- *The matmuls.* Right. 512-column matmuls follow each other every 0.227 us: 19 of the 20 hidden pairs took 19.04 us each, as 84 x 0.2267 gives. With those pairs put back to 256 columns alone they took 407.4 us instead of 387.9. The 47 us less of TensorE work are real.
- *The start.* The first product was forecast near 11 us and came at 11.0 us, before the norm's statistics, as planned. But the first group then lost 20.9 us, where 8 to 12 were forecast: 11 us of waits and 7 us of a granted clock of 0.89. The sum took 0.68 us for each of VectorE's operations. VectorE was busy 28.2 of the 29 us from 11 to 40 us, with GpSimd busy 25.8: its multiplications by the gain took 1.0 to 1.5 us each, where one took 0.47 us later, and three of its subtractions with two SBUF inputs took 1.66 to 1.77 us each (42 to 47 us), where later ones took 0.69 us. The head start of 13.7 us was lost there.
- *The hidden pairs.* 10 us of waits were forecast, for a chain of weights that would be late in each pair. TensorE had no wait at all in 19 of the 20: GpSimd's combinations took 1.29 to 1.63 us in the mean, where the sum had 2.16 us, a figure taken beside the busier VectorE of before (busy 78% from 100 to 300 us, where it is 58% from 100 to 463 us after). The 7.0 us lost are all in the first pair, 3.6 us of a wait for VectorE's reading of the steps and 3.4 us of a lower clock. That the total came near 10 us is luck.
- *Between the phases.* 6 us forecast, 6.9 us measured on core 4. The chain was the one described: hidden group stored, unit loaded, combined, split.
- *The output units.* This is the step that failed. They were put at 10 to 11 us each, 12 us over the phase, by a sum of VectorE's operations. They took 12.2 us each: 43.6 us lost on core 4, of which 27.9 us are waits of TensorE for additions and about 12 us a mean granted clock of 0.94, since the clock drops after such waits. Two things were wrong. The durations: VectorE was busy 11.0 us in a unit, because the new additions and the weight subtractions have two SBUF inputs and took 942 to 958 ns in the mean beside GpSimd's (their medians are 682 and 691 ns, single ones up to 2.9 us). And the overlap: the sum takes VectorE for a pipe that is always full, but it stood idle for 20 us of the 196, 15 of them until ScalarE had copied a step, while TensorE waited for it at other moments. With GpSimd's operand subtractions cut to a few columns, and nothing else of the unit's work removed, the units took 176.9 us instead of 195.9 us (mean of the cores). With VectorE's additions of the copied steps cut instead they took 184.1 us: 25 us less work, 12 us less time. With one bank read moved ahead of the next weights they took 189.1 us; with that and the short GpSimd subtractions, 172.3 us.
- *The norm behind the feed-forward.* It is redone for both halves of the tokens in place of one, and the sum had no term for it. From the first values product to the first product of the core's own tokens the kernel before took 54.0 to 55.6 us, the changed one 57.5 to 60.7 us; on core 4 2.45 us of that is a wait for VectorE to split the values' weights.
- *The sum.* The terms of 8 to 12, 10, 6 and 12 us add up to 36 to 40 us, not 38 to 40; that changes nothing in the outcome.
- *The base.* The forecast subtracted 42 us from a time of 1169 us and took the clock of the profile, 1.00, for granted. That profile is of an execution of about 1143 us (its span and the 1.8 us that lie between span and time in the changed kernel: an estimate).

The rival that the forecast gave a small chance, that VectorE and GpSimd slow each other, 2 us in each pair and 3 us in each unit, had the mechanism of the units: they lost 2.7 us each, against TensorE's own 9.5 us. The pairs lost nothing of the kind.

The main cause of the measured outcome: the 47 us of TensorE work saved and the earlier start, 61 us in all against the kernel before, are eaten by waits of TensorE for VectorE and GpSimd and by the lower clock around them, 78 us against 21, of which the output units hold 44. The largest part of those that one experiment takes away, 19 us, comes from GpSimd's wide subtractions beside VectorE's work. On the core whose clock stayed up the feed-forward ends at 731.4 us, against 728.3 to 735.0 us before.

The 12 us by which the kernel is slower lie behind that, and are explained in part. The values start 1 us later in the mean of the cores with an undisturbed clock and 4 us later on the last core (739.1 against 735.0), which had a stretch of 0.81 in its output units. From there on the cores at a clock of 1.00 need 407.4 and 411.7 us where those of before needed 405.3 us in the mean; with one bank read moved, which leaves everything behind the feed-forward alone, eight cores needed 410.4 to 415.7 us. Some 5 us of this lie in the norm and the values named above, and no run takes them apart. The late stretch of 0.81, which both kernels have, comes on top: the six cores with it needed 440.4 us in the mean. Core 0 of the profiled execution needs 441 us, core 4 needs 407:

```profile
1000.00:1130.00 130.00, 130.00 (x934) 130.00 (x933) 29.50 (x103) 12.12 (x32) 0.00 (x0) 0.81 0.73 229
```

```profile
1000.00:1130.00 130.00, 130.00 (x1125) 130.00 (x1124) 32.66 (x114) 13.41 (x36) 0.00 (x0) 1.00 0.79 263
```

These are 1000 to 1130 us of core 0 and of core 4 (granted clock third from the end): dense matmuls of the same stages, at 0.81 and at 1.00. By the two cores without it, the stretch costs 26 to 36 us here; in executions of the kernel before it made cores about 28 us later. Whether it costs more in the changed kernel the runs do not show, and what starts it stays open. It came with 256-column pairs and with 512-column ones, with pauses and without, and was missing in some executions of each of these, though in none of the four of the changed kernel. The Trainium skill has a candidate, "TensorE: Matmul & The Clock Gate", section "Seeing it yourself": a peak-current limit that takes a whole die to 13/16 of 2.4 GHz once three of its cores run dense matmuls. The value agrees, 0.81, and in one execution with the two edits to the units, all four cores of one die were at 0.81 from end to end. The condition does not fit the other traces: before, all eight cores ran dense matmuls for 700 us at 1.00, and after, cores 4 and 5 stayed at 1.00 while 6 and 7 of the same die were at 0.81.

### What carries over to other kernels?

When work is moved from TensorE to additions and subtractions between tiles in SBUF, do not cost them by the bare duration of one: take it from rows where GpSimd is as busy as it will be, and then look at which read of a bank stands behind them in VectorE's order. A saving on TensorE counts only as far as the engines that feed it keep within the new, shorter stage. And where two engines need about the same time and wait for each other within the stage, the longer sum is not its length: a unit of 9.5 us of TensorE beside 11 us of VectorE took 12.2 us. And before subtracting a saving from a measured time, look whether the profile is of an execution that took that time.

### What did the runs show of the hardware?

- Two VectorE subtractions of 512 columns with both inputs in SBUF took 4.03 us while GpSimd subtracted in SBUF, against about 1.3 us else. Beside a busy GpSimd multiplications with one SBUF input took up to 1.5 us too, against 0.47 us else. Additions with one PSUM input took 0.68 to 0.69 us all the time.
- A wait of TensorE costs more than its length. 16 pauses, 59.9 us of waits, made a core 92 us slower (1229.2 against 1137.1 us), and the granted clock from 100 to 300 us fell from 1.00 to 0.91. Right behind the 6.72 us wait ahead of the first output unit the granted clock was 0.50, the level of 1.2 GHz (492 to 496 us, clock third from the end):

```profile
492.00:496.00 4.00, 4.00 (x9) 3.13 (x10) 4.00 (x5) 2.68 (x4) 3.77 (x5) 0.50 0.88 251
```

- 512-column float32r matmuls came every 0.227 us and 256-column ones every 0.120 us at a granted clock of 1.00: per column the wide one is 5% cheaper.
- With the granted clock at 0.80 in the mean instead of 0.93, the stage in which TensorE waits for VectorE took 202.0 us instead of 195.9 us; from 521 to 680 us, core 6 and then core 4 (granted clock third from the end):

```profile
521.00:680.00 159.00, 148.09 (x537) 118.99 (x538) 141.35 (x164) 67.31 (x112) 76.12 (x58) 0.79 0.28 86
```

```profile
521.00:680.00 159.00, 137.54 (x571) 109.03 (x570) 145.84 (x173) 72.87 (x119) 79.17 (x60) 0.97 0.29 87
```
__________________________________________________
■ What you will do
Once the line containing "- *The start.*" has been written out, please stop; every line before it, back to the first line of the records above, should be given exactly.

■ Solution
- *The matmuls.* Right. 512-column matmuls follow each other every 0.227 us: 19 of the 20 hidden pairs took 19.04 us each, as 84 x 0.2267 gives. With those pairs put back to 256 columns alone they took 407.4 us instead of 387.9. The 47 us less of TensorE work are real.
- *The start.* The first product was forecast near 11 us and came at 11.0 us, before the norm's statistics, as planned. But the first group then lost 20.9 us, where 8 to 12 were forecast: 11 us of waits and 7 us of a granted clock of 0.89. The sum took 0.68 us for each of VectorE's operations. VectorE was busy 28.2 of the 29 us from 11 to 40 us, with GpSimd busy 25.8: its multiplications by the gain took 1.0 to 1.5 us each, where one took 0.47 us later, and three of its subtractions with two SBUF inputs took 1.66 to 1.77 us each (42 to 47 us), where later ones took 0.69 us. The head start of 13.7 us was lost there.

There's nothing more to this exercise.